**What the task requires:** Copy each line of the following material that has the string "small".
** Opening Source material block **
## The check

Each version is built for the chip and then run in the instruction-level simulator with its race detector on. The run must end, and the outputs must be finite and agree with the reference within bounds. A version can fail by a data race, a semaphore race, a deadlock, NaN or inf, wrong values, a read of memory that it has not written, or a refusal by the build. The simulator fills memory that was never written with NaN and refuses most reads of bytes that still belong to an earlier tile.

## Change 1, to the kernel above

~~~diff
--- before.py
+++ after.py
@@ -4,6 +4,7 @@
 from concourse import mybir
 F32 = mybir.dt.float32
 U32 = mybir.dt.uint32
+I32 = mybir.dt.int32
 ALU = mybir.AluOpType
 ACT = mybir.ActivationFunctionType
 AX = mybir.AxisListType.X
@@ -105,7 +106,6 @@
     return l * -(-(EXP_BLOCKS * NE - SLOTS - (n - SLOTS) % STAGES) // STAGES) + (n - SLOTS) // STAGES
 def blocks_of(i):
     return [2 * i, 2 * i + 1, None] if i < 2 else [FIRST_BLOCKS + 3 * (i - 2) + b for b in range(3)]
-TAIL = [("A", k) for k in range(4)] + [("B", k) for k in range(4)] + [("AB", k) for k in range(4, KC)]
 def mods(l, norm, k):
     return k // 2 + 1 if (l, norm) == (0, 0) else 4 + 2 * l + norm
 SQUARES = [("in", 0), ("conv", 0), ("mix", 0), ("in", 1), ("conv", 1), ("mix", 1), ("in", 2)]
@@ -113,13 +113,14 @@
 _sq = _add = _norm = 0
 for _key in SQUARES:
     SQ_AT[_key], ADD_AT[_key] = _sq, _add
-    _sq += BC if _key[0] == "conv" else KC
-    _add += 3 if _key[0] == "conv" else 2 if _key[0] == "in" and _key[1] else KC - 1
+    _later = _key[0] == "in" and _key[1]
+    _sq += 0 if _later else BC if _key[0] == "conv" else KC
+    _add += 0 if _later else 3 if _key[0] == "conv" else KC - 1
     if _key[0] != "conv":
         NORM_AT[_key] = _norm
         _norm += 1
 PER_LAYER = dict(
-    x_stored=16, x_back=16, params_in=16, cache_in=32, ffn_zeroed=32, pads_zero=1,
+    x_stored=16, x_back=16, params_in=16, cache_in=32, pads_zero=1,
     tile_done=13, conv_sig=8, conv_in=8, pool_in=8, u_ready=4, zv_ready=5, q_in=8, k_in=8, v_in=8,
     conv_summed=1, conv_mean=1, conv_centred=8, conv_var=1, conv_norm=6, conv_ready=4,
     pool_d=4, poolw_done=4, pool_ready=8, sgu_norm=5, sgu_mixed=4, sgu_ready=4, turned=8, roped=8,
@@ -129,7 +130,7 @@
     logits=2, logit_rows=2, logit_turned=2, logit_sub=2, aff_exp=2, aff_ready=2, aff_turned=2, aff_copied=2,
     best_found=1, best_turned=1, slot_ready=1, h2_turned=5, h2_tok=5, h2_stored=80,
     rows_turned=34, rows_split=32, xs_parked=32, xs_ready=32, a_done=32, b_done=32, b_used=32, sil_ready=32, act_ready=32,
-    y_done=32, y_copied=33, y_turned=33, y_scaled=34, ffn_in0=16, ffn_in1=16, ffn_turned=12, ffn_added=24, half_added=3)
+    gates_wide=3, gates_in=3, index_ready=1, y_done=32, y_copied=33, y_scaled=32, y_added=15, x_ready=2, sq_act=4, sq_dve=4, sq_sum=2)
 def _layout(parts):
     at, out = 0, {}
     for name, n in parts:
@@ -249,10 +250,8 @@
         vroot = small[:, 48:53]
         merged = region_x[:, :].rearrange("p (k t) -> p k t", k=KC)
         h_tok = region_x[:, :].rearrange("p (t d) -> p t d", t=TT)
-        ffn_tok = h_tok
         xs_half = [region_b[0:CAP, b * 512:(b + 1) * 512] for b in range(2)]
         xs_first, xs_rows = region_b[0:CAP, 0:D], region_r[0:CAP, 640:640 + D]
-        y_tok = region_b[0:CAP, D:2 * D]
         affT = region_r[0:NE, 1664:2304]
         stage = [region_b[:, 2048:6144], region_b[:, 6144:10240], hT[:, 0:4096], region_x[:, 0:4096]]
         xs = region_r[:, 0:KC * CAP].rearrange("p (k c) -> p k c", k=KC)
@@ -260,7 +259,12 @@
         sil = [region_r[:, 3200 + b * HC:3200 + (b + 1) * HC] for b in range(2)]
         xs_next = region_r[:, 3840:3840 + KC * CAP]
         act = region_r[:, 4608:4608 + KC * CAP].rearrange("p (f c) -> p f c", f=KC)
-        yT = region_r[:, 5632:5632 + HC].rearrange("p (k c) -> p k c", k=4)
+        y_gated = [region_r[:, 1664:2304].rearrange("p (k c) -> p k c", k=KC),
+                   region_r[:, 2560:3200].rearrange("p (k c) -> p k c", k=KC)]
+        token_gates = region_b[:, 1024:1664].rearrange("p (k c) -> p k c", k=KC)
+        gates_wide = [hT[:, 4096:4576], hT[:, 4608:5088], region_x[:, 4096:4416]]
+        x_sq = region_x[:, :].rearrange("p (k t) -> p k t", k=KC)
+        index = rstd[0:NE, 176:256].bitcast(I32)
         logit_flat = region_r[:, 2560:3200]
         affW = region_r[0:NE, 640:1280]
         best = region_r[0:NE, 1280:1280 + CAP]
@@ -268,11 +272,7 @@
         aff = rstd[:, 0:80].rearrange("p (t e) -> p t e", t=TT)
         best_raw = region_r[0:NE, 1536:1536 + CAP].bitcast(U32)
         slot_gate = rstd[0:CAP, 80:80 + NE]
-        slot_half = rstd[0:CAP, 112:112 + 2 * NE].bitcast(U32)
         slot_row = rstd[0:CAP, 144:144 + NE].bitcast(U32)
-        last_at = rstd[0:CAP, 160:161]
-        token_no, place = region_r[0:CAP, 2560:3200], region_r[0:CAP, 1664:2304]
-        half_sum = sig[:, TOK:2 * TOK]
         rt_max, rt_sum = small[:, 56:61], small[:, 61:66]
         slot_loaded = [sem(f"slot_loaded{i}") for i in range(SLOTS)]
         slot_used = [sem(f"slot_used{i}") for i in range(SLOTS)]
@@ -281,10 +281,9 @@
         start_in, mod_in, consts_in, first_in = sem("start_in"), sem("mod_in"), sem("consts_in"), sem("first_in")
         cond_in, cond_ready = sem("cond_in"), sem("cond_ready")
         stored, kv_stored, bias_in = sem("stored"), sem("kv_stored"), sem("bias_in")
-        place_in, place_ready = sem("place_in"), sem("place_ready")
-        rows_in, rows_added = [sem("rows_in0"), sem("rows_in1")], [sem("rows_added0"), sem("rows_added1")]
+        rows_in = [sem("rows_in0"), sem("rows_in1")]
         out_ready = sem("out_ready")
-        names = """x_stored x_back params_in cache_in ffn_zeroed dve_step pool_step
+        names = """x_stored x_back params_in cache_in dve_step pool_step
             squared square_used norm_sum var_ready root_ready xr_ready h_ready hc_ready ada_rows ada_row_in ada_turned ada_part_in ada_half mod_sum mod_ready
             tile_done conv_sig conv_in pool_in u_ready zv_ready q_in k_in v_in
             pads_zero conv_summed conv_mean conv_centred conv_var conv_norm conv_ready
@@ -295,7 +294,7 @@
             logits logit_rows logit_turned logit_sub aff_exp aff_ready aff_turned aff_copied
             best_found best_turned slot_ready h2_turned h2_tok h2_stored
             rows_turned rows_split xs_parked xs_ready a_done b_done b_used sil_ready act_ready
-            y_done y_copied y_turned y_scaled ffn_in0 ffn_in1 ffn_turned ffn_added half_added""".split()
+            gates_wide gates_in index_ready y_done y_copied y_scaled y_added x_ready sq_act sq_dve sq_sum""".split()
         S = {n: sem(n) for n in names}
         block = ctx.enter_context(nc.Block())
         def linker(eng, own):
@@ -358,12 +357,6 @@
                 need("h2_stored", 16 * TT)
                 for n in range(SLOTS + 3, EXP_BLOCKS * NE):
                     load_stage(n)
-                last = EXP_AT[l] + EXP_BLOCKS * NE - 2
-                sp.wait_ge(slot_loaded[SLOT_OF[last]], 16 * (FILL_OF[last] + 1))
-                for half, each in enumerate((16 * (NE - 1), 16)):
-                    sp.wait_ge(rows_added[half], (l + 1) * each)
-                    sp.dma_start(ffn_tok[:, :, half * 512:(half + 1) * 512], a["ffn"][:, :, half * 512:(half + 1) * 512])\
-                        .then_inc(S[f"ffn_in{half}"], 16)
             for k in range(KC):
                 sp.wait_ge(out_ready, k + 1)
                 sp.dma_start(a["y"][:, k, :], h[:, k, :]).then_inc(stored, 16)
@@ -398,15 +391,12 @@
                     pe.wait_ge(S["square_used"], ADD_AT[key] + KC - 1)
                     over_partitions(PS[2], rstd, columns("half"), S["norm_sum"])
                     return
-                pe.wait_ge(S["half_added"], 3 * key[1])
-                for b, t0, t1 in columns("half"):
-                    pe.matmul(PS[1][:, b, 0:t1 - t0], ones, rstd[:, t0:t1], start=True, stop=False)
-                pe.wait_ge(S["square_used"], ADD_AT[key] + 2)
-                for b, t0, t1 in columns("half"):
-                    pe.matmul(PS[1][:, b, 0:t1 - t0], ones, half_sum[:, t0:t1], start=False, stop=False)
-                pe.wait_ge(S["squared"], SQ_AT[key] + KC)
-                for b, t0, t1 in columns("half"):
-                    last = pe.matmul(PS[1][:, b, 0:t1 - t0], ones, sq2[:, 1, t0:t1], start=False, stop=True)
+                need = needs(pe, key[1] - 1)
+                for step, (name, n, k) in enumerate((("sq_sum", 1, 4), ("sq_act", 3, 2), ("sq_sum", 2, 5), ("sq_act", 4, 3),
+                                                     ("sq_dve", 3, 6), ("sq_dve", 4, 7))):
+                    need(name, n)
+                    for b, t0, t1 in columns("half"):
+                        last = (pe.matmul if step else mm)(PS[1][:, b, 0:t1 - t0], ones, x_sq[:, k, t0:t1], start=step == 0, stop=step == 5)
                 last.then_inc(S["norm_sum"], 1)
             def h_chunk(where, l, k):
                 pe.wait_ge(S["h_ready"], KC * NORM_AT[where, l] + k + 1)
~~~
** Closing Source material block **
**Written response:**
         vroot = small[:, 48:53]
         rt_max, rt_sum = small[:, 56:61], small[:, 61:66]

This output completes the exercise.